• Task to complete: Some lines in the entries contain the word "allocations". Copy all of them.

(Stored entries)

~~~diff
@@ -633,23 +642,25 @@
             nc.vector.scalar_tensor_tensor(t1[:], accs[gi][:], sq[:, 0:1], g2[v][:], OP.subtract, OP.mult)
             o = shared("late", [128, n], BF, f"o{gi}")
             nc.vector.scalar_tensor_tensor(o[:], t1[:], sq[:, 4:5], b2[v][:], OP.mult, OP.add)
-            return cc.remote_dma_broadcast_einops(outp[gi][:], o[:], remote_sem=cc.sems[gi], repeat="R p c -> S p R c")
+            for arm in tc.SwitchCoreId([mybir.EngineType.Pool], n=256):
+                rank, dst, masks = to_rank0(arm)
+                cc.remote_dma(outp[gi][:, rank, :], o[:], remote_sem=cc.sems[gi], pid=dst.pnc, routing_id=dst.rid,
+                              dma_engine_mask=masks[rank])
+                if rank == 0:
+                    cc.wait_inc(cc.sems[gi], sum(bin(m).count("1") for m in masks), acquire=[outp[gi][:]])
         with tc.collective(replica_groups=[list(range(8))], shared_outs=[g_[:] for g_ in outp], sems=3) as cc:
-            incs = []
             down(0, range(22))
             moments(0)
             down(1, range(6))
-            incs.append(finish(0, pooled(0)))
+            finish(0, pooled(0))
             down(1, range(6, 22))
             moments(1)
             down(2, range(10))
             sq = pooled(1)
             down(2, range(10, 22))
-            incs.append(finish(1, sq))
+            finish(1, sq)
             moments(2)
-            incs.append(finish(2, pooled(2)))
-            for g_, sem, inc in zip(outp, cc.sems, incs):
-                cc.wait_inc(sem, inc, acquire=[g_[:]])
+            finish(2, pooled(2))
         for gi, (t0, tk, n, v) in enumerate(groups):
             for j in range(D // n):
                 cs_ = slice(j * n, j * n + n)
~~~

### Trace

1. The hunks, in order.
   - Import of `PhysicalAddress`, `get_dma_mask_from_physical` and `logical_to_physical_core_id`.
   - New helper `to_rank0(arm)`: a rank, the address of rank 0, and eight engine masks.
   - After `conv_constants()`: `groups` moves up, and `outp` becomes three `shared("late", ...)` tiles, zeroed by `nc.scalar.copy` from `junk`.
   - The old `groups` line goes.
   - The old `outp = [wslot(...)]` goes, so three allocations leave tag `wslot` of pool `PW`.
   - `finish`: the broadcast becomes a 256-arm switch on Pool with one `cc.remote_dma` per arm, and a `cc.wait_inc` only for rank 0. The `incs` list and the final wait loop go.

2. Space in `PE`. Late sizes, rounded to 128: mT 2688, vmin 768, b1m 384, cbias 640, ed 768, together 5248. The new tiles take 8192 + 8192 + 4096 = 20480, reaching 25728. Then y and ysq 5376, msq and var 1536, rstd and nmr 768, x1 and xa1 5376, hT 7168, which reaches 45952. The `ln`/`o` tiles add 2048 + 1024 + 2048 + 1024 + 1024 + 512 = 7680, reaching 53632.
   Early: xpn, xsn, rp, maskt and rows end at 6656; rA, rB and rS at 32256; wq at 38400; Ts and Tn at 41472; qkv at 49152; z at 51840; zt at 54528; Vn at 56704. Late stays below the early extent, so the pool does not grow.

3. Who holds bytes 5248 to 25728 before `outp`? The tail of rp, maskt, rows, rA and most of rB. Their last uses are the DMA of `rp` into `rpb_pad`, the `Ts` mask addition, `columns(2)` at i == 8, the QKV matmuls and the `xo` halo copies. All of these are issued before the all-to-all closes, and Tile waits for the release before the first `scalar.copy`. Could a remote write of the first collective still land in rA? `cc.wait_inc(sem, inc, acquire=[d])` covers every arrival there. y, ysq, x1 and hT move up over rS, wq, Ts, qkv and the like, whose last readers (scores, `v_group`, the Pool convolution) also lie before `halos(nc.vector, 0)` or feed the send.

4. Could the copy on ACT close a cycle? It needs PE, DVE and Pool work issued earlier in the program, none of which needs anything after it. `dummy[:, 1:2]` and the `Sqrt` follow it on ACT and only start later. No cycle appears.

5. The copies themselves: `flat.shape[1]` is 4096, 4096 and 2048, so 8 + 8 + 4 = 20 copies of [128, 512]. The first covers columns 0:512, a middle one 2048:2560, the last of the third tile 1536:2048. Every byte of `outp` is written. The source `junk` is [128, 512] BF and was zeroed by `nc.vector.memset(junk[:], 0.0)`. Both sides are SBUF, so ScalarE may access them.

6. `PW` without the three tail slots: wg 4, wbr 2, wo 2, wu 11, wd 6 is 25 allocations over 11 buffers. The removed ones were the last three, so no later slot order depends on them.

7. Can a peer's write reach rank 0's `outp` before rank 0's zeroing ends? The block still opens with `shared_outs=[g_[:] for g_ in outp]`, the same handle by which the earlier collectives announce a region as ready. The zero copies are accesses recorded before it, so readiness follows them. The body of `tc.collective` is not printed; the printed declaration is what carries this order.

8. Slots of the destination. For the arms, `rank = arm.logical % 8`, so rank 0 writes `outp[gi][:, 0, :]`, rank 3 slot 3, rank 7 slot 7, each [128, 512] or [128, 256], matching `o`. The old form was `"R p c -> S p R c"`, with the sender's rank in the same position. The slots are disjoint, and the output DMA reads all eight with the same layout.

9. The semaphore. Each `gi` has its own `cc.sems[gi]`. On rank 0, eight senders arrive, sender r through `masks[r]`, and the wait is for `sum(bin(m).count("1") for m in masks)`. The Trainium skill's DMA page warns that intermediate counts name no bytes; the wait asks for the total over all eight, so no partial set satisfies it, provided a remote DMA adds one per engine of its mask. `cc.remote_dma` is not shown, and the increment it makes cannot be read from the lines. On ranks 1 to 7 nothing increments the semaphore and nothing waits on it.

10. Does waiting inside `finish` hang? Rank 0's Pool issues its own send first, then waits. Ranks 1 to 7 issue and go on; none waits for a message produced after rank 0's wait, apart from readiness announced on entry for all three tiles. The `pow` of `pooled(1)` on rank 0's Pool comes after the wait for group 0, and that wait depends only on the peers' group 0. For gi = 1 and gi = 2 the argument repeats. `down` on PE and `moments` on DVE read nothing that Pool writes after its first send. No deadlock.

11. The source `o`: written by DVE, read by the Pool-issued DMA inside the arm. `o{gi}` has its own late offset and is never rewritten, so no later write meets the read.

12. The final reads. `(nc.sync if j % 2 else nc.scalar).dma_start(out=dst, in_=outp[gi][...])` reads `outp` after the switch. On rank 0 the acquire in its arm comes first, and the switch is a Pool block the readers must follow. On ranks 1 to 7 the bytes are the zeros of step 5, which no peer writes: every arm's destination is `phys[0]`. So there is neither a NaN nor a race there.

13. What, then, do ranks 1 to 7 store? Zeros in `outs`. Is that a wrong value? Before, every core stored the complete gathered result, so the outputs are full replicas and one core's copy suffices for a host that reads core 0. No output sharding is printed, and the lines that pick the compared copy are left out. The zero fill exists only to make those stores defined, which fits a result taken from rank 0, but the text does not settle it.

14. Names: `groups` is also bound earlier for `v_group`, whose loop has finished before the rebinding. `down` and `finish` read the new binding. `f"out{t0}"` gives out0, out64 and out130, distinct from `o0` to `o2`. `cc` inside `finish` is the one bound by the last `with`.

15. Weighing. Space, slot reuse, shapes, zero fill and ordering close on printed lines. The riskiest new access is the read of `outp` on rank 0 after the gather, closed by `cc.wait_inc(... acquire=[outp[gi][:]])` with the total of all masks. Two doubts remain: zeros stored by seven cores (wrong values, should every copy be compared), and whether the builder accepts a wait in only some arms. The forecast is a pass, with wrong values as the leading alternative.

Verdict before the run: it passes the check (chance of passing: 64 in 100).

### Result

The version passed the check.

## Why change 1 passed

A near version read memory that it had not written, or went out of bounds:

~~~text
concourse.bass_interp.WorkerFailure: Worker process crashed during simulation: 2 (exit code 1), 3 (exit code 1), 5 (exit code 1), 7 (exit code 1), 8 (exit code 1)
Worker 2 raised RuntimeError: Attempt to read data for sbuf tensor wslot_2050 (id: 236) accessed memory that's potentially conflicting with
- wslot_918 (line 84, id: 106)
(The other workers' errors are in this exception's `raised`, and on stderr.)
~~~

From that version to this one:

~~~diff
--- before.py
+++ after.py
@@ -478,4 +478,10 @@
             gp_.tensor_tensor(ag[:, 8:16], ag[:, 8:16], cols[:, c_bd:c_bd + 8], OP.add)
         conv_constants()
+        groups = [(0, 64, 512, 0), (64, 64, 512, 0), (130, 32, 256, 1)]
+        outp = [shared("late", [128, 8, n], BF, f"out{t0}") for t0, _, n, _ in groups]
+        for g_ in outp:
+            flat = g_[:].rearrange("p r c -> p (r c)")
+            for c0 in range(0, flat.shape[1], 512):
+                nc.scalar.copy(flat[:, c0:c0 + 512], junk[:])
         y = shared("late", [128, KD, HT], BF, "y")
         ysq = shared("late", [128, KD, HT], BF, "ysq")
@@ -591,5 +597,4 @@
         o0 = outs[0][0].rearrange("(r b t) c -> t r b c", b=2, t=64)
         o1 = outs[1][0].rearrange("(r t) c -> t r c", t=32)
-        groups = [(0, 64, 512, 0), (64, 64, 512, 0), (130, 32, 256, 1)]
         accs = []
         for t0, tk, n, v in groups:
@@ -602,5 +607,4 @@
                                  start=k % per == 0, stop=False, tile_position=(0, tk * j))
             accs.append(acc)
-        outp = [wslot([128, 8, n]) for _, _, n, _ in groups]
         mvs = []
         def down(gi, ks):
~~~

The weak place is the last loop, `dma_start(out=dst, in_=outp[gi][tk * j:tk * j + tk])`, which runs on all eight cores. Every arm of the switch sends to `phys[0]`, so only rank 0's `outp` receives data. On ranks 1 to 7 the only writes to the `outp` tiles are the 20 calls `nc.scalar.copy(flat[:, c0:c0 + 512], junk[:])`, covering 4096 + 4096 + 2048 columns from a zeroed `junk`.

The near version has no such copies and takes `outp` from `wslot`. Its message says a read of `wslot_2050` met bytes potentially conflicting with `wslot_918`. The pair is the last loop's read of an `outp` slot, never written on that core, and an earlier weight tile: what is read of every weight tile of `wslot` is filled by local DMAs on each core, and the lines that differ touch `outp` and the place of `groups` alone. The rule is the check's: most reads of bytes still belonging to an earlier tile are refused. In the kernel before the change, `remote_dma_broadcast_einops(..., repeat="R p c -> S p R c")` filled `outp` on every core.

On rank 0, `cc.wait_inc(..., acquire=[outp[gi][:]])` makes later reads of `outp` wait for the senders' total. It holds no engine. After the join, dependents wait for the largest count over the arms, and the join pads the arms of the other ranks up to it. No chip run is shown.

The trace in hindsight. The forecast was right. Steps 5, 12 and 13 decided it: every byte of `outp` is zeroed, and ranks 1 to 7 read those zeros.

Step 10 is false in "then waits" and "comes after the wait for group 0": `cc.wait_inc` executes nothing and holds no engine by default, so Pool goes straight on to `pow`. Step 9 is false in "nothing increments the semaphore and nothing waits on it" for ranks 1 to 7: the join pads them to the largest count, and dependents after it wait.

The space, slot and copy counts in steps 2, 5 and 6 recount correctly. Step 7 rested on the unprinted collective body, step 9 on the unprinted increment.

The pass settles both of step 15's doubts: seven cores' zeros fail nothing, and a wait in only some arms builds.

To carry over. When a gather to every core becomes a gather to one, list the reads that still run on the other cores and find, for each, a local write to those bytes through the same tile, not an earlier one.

• Problem solution:
   - The old `outp = [wslot(...)]` goes, so three allocations leave tag `wslot` of pool `PW`.
6. `PW` without the three tail slots: wg 4, wbr 2, wo 2, wu 11, wd 6 is 25 allocations over 11 buffers. The removed ones were the last three, so no later slot order depends on them.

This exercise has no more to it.